With both ends included, repeat exactly the lines of the entries below from the one containing "- V write of" down to the one containing "Tile grow1_1026 (needed", and no others.

AVAILABLE RECORDS:
□ □ □

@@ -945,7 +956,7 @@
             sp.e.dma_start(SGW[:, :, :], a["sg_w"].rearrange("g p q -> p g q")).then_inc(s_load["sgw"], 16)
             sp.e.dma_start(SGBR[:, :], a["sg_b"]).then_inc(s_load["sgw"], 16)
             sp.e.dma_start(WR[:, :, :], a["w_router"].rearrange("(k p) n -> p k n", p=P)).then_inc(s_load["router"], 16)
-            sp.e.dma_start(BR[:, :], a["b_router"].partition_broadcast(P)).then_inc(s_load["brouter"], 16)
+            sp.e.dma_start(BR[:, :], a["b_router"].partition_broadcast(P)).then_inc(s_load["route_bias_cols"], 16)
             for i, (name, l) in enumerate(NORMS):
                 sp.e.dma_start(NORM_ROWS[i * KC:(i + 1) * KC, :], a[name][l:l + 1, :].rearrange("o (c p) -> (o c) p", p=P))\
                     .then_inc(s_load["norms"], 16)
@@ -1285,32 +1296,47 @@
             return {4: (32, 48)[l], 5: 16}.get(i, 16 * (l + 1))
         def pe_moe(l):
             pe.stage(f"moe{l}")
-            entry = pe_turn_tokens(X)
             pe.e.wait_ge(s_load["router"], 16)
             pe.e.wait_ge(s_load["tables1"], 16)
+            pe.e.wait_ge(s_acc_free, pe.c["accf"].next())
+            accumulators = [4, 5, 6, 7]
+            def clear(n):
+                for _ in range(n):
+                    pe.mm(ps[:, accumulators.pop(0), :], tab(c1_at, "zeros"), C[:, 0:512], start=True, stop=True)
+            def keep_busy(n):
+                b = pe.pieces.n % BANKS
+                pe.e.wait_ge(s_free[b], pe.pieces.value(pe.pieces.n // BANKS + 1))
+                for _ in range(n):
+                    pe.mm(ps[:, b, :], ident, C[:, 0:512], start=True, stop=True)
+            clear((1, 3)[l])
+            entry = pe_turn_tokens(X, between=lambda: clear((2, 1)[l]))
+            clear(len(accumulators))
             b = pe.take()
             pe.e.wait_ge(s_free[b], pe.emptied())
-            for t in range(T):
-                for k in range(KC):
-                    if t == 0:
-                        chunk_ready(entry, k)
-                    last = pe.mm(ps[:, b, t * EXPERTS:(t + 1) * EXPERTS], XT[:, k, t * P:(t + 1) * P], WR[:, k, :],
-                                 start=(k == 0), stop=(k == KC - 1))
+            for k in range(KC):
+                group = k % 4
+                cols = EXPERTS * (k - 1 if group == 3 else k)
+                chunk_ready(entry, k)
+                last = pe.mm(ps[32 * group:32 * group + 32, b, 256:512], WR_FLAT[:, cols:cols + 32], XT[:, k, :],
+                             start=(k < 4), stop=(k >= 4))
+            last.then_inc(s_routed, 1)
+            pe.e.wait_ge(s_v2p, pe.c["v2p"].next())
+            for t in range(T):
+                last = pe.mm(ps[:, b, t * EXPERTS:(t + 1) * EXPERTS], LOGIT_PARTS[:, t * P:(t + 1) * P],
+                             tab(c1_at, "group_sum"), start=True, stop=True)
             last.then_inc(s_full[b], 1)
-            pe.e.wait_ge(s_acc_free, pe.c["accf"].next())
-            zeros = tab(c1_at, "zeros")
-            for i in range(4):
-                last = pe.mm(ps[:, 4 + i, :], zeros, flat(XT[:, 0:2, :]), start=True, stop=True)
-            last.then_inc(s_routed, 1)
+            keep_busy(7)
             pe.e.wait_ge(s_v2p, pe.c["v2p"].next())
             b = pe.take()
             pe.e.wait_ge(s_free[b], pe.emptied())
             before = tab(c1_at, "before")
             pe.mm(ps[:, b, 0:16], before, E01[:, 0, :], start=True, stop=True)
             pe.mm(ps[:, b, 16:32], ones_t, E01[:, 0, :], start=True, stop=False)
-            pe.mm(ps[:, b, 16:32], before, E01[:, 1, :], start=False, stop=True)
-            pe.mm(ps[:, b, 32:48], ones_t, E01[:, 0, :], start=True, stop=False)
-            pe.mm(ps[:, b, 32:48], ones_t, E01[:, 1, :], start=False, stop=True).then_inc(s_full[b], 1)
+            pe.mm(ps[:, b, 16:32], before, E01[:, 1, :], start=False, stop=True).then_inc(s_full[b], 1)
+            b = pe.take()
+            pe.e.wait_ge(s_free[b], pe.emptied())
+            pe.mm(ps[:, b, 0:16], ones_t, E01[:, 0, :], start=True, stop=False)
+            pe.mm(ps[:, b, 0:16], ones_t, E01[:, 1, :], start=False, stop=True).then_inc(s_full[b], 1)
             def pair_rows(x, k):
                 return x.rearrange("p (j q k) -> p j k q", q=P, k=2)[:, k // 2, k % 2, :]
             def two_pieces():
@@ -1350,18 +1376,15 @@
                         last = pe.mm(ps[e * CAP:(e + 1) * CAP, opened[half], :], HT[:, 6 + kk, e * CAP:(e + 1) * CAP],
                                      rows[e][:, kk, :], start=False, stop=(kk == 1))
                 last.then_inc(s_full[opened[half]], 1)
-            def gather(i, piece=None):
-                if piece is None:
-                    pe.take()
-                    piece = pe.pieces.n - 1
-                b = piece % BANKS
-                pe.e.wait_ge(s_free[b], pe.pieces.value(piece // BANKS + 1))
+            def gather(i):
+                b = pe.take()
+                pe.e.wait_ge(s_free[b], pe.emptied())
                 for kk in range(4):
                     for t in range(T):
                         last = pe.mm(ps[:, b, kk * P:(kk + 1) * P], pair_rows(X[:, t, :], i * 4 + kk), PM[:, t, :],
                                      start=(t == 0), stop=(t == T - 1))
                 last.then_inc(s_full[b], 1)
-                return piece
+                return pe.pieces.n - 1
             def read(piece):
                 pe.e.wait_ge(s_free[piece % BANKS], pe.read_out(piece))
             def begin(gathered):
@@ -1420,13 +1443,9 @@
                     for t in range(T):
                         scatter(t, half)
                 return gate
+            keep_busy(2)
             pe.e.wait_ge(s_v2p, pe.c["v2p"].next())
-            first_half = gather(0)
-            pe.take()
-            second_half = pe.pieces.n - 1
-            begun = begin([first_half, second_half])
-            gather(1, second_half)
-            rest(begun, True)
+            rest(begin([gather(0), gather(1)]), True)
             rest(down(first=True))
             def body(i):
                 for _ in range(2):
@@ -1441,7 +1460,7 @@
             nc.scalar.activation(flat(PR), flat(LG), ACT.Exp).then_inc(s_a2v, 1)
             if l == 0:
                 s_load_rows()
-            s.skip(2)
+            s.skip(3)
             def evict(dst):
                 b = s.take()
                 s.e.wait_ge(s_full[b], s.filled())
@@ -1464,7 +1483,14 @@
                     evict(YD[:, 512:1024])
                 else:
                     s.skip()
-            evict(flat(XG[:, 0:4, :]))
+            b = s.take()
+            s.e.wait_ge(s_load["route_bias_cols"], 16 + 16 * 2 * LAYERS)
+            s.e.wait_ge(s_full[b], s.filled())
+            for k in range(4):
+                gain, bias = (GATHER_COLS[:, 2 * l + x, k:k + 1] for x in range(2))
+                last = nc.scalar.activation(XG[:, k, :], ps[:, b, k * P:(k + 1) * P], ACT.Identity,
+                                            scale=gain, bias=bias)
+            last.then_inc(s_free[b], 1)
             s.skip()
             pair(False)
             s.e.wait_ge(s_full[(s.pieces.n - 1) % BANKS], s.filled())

□ □ □

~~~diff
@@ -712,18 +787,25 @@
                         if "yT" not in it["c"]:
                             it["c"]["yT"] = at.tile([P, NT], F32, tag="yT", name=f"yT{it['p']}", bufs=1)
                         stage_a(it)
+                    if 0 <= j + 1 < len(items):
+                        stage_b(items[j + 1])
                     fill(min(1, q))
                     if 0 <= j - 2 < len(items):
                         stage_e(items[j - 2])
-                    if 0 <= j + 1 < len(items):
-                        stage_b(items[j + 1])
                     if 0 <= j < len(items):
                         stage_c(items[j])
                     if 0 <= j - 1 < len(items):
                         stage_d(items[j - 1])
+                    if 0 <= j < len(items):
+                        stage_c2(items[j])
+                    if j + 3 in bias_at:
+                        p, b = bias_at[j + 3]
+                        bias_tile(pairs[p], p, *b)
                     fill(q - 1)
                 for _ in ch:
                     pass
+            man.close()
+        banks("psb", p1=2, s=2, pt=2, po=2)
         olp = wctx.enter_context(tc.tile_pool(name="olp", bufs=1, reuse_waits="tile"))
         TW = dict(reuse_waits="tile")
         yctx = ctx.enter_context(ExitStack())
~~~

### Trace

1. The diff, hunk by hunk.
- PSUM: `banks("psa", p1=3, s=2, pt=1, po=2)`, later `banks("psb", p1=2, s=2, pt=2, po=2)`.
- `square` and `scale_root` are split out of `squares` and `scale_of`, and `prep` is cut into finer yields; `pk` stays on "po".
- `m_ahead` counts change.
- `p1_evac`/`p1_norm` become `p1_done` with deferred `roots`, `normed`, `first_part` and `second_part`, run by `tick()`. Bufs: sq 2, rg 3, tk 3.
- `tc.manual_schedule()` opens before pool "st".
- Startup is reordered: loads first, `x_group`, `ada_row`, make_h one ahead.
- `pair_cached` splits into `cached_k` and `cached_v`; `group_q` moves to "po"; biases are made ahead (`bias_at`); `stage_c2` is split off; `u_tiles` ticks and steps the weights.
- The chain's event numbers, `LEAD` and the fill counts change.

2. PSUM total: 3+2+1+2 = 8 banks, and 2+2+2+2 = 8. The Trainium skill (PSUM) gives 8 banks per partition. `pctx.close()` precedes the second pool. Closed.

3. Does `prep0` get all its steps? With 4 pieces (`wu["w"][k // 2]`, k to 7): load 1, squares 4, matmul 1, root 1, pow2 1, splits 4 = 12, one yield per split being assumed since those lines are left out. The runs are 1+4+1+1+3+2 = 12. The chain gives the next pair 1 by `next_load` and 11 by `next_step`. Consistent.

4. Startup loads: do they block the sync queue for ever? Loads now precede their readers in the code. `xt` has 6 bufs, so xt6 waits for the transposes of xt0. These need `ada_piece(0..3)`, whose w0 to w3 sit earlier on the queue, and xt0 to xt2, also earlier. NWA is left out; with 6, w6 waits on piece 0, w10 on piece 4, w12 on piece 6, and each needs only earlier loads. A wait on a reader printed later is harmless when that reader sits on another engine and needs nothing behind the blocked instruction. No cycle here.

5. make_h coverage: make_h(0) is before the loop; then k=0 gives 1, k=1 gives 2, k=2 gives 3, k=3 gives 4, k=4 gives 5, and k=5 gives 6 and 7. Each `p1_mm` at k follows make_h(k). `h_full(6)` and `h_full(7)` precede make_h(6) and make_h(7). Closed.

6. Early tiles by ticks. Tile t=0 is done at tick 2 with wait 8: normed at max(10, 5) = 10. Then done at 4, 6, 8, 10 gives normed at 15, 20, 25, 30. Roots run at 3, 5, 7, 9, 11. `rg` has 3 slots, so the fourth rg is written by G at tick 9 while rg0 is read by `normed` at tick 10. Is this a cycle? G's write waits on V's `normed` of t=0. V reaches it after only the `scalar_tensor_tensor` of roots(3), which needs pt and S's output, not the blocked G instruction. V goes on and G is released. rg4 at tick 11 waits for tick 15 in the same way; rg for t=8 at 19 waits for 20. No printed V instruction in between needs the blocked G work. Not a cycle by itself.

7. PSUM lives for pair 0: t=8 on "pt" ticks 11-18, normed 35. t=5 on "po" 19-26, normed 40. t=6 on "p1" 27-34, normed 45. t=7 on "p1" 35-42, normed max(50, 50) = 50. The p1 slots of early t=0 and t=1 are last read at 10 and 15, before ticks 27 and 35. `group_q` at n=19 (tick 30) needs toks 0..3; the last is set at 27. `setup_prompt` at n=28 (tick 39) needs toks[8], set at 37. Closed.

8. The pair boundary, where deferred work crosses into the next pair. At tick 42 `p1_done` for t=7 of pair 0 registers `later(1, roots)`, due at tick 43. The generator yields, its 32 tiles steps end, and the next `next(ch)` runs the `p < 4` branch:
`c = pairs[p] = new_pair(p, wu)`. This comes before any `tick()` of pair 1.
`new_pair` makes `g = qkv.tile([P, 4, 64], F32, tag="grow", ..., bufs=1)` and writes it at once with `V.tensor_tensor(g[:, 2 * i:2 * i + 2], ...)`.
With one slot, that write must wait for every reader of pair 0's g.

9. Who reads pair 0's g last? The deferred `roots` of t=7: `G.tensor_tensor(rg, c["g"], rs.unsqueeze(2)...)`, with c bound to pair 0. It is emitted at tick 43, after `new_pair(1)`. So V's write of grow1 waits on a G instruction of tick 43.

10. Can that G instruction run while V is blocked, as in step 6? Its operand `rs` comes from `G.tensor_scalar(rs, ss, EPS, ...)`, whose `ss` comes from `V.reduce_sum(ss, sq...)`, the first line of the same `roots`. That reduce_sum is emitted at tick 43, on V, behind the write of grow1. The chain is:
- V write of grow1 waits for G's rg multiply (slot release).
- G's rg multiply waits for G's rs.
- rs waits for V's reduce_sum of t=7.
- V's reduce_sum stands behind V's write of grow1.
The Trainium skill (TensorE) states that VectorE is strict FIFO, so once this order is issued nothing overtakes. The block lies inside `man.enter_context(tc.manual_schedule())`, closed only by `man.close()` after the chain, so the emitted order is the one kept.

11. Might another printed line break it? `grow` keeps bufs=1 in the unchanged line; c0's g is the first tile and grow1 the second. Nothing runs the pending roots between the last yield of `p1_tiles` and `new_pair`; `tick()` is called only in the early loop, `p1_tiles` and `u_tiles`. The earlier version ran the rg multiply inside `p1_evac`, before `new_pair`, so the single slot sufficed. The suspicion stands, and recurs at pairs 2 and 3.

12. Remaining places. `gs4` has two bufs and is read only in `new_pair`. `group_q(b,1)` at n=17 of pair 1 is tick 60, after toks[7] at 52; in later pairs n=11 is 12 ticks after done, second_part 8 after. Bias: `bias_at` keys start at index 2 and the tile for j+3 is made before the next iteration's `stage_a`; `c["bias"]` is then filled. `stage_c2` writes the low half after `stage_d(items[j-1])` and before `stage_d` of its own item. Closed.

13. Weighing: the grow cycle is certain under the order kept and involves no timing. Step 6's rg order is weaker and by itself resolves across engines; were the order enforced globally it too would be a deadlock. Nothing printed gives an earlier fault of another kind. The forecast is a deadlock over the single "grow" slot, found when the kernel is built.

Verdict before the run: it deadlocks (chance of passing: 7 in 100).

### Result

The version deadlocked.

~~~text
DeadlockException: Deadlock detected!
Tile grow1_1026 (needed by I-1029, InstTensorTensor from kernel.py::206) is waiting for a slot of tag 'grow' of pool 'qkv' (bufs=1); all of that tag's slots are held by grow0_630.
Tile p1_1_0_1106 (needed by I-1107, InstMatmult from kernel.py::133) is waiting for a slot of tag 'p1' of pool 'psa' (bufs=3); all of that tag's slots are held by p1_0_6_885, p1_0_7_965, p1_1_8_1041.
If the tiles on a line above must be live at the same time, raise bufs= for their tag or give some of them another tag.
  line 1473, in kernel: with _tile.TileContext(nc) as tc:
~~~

□ □ □

RESULT FOR THIS TASK:
- V write of grow1 waits for G's rg multiply (slot release).
- G's rg multiply waits for G's rs.
- rs waits for V's reduce_sum of t=7.
- V's reduce_sum stands behind V's write of grow1.
The Trainium skill (TensorE) states that VectorE is strict FIFO, so once this order is issued nothing overtakes. The block lies inside `man.enter_context(tc.manual_schedule())`, closed only by `man.close()` after the chain, so the emitted order is the one kept.

11. Might another printed line break it? `grow` keeps bufs=1 in the unchanged line; c0's g is the first tile and grow1 the second. Nothing runs the pending roots between the last yield of `p1_tiles` and `new_pair`; `tick()` is called only in the early loop, `p1_tiles` and `u_tiles`. The earlier version ran the rg multiply inside `p1_evac`, before `new_pair`, so the single slot sufficed. The suspicion stands, and recurs at pairs 2 and 3.

12. Remaining places. `gs4` has two bufs and is read only in `new_pair`. `group_q(b,1)` at n=17 of pair 1 is tick 60, after toks[7] at 52; in later pairs n=11 is 12 ticks after done, second_part 8 after. Bias: `bias_at` keys start at index 2 and the tile for j+3 is made before the next iteration's `stage_a`; `c["bias"]` is then filled. `stage_c2` writes the low half after `stage_d(items[j-1])` and before `stage_d` of its own item. Closed.

13. Weighing: the grow cycle is certain under the order kept and involves no timing. Step 6's rg order is weaker and by itself resolves across engines; were the order enforced globally it too would be a deadlock. Nothing printed gives an earlier fault of another kind. The forecast is a deadlock over the single "grow" slot, found when the kernel is built.

Verdict before the run: it deadlocks (chance of passing: 7 in 100).

### Result

The version deadlocked.

~~~text
DeadlockException: Deadlock detected!
Tile grow1_1026 (needed by I-1029, InstTensorTensor from kernel.py::206) is waiting for a slot of tag 'grow' of pool 'qkv' (bufs=1); all of that tag's slots are held by grow0_630.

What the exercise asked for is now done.